## Data for review
○ ○ ○

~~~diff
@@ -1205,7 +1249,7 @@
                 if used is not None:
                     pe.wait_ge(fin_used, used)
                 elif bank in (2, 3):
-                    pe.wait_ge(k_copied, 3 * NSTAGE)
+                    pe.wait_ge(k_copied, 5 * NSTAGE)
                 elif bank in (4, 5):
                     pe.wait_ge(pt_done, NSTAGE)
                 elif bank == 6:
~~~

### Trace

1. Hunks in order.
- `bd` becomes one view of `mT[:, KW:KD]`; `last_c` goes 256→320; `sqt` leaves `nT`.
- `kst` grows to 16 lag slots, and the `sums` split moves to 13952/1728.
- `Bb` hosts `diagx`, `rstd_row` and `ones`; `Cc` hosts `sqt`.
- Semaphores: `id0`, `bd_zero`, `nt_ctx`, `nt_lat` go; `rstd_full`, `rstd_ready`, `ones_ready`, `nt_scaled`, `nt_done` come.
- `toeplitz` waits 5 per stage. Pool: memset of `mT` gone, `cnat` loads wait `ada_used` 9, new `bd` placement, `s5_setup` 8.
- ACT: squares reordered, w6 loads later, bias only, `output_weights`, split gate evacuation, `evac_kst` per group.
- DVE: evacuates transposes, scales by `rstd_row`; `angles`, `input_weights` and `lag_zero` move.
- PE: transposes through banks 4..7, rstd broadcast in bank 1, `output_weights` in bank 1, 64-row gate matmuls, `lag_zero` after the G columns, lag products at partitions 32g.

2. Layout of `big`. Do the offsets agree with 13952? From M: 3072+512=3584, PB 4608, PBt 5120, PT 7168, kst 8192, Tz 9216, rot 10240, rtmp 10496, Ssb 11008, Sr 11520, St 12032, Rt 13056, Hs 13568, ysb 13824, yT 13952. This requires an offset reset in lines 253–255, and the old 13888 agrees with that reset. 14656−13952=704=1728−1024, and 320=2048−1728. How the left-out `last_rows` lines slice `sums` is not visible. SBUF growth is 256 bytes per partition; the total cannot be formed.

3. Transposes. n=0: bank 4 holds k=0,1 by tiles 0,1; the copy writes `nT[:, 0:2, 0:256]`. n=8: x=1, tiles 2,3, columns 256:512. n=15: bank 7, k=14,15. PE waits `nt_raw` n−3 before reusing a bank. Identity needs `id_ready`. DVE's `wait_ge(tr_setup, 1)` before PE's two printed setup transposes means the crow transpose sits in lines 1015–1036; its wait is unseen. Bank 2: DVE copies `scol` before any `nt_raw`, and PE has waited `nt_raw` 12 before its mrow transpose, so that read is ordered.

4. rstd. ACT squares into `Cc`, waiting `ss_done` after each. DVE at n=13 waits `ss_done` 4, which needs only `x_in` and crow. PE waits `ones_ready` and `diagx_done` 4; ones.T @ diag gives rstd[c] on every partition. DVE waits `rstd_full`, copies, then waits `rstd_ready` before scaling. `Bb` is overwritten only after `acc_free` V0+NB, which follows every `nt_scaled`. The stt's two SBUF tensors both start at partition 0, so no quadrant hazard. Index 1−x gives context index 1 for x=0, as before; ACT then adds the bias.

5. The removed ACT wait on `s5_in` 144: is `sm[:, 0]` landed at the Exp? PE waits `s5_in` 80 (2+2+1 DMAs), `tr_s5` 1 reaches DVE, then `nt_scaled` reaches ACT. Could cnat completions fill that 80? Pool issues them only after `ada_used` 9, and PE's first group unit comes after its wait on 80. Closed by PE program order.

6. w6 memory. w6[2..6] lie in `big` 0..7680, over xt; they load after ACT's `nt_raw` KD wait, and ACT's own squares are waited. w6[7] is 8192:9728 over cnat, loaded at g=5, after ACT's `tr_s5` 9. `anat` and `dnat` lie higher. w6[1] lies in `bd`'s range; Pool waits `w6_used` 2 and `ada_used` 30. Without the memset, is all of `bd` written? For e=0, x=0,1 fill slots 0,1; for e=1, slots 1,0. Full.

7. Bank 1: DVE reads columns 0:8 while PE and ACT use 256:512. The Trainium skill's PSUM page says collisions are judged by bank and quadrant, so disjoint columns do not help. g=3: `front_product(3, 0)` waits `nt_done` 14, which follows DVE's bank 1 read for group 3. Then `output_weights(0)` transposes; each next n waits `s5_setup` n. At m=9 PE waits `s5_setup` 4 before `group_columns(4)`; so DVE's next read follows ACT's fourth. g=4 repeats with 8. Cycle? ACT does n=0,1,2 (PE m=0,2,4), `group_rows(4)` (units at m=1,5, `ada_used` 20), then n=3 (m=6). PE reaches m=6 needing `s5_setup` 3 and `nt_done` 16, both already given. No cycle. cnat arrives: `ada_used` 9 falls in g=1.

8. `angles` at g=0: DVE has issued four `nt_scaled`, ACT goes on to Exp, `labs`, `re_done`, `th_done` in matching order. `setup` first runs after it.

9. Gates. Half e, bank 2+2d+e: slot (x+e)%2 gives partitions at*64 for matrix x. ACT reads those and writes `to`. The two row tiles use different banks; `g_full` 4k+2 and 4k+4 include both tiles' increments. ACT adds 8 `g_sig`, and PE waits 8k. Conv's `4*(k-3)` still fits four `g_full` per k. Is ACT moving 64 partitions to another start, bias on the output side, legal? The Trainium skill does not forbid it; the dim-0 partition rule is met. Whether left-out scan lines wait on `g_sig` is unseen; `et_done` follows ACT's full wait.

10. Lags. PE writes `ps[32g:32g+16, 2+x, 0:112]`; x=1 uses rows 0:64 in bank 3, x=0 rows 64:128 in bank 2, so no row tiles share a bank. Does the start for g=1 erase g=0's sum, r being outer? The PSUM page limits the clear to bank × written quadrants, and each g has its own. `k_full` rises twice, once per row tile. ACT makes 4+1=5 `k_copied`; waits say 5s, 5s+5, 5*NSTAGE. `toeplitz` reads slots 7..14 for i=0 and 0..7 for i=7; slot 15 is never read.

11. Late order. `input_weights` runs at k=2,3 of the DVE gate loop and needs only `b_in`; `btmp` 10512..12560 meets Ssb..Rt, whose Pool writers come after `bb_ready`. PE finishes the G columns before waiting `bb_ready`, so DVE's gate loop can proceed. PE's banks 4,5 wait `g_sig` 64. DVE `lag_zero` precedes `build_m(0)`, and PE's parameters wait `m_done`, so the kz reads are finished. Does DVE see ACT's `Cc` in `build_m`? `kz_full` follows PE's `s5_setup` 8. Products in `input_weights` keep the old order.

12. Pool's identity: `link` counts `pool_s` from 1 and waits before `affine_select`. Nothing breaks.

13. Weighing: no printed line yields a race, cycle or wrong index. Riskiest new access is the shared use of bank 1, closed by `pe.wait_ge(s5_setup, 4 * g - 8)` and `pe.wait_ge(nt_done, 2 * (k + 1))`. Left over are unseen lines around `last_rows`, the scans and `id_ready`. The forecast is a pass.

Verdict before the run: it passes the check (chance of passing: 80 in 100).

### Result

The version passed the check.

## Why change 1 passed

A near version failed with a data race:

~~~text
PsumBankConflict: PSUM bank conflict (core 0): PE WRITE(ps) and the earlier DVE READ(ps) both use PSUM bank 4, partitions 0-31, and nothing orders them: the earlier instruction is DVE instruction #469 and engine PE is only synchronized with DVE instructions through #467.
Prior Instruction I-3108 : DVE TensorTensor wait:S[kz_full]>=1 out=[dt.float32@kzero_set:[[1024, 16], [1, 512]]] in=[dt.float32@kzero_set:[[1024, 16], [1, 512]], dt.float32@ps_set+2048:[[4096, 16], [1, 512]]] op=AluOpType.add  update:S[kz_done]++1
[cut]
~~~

○ ○ ○

## Task requirements
The lines you need are those containing "split"; find them in the records and copy them.

## Solution below
- `kst` grows to 16 lag slots, and the `sums` split moves to 13952/1728.
- ACT: squares reordered, w6 loads later, bias only, `output_weights`, split gate evacuation, `evac_kst` per group.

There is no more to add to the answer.